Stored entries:
-*-

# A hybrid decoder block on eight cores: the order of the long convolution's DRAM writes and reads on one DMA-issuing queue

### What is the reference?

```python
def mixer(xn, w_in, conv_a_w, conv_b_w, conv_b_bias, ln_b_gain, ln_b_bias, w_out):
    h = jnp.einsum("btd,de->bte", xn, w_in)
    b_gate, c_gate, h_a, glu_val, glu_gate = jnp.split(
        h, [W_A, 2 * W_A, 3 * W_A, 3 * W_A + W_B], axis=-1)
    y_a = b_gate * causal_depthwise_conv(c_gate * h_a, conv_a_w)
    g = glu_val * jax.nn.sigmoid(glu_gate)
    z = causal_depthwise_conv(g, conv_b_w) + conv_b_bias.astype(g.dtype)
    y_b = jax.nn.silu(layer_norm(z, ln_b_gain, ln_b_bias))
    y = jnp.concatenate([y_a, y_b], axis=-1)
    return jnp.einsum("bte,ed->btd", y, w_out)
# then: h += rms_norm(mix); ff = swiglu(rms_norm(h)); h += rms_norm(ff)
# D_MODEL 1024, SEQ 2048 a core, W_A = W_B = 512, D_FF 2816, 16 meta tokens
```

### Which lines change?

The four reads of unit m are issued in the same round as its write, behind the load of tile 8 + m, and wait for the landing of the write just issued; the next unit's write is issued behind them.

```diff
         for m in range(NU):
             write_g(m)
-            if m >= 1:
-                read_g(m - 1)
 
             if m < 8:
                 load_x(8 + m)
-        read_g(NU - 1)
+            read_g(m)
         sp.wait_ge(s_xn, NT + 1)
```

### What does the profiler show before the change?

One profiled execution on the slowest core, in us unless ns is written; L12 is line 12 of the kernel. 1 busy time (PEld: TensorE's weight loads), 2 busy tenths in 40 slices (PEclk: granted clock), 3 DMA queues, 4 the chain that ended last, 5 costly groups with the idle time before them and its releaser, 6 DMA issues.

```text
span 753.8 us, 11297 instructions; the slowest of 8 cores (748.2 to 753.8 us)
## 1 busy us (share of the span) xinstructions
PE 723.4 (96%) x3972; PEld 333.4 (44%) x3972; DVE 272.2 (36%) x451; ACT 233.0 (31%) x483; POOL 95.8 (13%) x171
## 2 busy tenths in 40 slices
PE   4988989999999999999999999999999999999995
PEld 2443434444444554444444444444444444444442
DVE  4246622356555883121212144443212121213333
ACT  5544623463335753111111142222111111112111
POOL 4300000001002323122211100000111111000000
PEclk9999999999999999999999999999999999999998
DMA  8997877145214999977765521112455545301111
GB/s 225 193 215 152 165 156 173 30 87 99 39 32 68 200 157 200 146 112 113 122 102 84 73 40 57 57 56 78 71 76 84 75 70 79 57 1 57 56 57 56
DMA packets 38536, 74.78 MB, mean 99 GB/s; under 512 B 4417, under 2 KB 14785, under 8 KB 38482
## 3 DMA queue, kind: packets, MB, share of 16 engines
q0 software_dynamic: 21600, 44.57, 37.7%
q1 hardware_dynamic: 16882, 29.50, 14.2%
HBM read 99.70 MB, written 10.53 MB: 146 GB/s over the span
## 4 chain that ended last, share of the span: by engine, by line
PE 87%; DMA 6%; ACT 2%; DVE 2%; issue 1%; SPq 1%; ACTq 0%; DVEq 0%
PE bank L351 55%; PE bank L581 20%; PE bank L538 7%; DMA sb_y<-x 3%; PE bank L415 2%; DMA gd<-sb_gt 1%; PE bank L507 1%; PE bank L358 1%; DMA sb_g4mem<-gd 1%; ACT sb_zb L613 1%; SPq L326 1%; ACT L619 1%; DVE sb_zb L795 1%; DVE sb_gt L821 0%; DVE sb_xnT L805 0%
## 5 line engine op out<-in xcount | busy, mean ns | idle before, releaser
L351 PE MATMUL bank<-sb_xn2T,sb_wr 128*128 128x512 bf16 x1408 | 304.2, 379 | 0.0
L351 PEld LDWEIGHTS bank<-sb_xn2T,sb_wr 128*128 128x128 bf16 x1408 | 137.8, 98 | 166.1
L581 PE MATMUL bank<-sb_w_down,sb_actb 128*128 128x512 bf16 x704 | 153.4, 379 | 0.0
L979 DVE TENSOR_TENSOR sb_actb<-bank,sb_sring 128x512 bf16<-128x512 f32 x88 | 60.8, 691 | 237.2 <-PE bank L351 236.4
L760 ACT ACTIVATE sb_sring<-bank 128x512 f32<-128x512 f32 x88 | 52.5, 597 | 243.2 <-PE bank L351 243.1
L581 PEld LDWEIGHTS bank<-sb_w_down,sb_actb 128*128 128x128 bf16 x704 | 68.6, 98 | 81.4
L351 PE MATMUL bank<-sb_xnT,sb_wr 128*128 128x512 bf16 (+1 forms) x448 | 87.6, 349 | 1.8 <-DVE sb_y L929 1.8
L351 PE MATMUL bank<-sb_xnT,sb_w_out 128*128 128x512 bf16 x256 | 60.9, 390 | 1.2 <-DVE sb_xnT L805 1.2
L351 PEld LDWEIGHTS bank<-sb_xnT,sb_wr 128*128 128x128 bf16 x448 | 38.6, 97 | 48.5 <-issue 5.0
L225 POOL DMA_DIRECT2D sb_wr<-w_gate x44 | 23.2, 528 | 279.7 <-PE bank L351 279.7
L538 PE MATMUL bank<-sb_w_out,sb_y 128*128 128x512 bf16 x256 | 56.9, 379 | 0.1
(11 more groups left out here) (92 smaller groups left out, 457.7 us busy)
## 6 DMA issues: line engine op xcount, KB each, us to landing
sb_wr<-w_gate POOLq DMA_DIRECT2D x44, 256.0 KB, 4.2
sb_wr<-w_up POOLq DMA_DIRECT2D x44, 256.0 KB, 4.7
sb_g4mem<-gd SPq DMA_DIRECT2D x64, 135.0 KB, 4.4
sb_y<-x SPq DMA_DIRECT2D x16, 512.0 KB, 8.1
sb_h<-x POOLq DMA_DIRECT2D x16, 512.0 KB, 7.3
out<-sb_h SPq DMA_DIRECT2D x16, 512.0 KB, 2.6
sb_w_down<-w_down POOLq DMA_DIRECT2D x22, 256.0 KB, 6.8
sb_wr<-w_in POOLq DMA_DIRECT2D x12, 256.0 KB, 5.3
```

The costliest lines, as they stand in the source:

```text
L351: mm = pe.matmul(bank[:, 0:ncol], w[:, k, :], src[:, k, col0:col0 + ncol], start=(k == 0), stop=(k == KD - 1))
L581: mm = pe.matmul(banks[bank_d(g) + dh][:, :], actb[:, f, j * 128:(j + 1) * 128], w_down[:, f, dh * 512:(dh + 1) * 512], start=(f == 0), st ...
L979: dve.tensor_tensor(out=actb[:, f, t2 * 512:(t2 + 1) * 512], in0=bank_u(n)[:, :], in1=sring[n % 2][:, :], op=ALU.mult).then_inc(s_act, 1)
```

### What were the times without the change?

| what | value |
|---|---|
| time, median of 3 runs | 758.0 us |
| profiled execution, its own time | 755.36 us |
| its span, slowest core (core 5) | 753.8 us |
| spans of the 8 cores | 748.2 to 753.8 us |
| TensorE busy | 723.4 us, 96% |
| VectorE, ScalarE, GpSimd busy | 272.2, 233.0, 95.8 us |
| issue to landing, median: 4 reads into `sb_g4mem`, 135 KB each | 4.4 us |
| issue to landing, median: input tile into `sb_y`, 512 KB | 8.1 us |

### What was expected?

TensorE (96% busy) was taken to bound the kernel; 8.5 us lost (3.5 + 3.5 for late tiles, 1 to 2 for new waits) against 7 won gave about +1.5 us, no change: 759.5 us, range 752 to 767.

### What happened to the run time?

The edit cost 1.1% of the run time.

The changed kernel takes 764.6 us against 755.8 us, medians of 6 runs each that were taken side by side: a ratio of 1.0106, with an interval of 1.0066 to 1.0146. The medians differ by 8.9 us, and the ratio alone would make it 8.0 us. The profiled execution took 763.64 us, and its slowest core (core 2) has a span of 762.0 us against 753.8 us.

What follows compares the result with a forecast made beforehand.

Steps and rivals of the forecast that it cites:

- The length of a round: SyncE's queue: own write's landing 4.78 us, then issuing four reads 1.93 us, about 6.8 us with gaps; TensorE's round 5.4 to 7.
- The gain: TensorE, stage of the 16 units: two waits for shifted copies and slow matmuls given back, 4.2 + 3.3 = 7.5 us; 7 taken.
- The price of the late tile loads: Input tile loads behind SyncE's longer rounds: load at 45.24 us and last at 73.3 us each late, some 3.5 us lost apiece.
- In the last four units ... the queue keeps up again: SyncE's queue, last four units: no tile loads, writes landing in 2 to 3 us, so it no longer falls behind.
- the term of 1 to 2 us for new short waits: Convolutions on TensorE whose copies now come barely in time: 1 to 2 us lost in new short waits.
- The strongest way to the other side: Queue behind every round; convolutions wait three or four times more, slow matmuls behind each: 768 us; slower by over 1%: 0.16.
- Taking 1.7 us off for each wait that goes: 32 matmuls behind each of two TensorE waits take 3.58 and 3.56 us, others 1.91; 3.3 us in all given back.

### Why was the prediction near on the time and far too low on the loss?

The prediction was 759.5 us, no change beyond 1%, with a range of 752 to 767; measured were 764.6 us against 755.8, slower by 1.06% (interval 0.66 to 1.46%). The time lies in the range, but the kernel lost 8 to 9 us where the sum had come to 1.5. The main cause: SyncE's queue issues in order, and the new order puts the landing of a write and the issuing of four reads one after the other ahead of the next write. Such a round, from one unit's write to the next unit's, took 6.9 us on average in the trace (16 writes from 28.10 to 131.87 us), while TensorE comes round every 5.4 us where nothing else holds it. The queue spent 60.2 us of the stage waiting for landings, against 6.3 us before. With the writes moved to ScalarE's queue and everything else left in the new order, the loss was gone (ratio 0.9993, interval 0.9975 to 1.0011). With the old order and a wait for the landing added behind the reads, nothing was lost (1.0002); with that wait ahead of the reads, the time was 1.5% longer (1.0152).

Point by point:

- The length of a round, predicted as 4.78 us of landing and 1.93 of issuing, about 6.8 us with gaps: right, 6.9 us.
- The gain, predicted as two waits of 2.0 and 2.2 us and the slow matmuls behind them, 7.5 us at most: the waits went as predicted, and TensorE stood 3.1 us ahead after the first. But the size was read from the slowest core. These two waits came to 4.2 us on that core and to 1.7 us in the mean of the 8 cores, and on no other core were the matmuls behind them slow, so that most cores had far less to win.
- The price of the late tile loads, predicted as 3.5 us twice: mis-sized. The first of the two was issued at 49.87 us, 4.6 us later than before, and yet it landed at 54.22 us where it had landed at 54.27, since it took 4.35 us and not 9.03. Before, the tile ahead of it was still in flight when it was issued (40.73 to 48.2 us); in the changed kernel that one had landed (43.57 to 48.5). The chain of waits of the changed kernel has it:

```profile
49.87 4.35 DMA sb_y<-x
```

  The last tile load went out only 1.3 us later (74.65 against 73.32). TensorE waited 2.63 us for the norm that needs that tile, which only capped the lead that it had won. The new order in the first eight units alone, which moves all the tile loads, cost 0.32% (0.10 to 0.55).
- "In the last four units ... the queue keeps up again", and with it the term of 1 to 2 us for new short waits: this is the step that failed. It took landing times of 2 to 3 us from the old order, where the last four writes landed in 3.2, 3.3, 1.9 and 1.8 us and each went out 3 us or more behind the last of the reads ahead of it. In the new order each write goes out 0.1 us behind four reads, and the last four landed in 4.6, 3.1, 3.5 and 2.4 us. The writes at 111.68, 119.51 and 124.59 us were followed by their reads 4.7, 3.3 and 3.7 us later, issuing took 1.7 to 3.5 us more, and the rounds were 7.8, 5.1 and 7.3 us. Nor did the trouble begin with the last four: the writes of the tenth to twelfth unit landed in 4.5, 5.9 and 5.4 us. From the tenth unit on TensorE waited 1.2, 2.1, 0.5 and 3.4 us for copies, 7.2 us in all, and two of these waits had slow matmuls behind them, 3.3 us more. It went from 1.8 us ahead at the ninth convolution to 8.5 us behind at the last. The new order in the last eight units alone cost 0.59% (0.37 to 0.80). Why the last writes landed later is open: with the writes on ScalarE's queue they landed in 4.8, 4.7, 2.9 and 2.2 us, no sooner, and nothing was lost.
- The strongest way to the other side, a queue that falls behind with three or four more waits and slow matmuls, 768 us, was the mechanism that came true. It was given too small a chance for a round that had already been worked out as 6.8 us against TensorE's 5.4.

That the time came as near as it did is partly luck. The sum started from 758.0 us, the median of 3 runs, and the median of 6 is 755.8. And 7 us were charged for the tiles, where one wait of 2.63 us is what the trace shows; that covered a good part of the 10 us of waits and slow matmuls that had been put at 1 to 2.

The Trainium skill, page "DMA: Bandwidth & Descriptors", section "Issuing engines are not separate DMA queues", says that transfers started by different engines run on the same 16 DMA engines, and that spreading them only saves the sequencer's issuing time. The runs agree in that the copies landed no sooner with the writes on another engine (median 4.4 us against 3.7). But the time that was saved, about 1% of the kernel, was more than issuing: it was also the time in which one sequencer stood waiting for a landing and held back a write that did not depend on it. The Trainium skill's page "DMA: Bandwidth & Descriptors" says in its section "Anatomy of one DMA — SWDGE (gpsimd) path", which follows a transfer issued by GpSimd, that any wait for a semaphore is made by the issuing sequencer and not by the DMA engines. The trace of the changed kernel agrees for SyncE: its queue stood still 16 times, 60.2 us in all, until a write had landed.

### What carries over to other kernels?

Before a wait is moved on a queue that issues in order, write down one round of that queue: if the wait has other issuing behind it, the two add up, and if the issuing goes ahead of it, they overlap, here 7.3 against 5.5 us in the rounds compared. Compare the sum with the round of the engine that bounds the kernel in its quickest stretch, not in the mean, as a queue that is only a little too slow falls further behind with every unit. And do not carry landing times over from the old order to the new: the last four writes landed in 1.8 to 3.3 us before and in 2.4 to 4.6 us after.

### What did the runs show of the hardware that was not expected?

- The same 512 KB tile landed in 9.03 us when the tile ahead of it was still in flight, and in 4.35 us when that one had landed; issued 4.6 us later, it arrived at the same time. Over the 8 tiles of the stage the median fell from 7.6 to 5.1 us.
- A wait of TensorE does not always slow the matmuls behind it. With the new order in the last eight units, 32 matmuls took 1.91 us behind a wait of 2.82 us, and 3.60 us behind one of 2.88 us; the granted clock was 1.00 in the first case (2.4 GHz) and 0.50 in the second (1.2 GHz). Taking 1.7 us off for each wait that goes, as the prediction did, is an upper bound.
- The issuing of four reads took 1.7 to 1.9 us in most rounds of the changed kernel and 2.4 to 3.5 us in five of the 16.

-*-

● Your instructions: Each line of the entries above that contains "GpSimd" must be copied into the answer.

● Answer to the exercise:
| VectorE, ScalarE, GpSimd busy | 272.2, 233.0, 95.8 us |
The Trainium skill, page "DMA: Bandwidth & Descriptors", section "Issuing engines are not separate DMA queues", says that transfers started by different engines run on the same 16 DMA engines, and that spreading them only saves the sequencer's issuing time. The runs agree in that the copies landed no sooner with the writes on another engine (median 4.4 us against 3.7). But the time that was saved, about 1% of the kernel, was more than issuing: it was also the time in which one sequencer stood waiting for a landing and held back a write that did not depend on it. The Trainium skill's page "DMA: Bandwidth & Descriptors" says in its section "Anatomy of one DMA — SWDGE (gpsimd) path", which follows a transfer issued by GpSimd, that any wait for a semaphore is made by the issuing sequencer and not by the DMA engines. The trace of the changed kernel agrees for SyncE: its queue stood still 16 times, 60.2 us in all, until a write had landed.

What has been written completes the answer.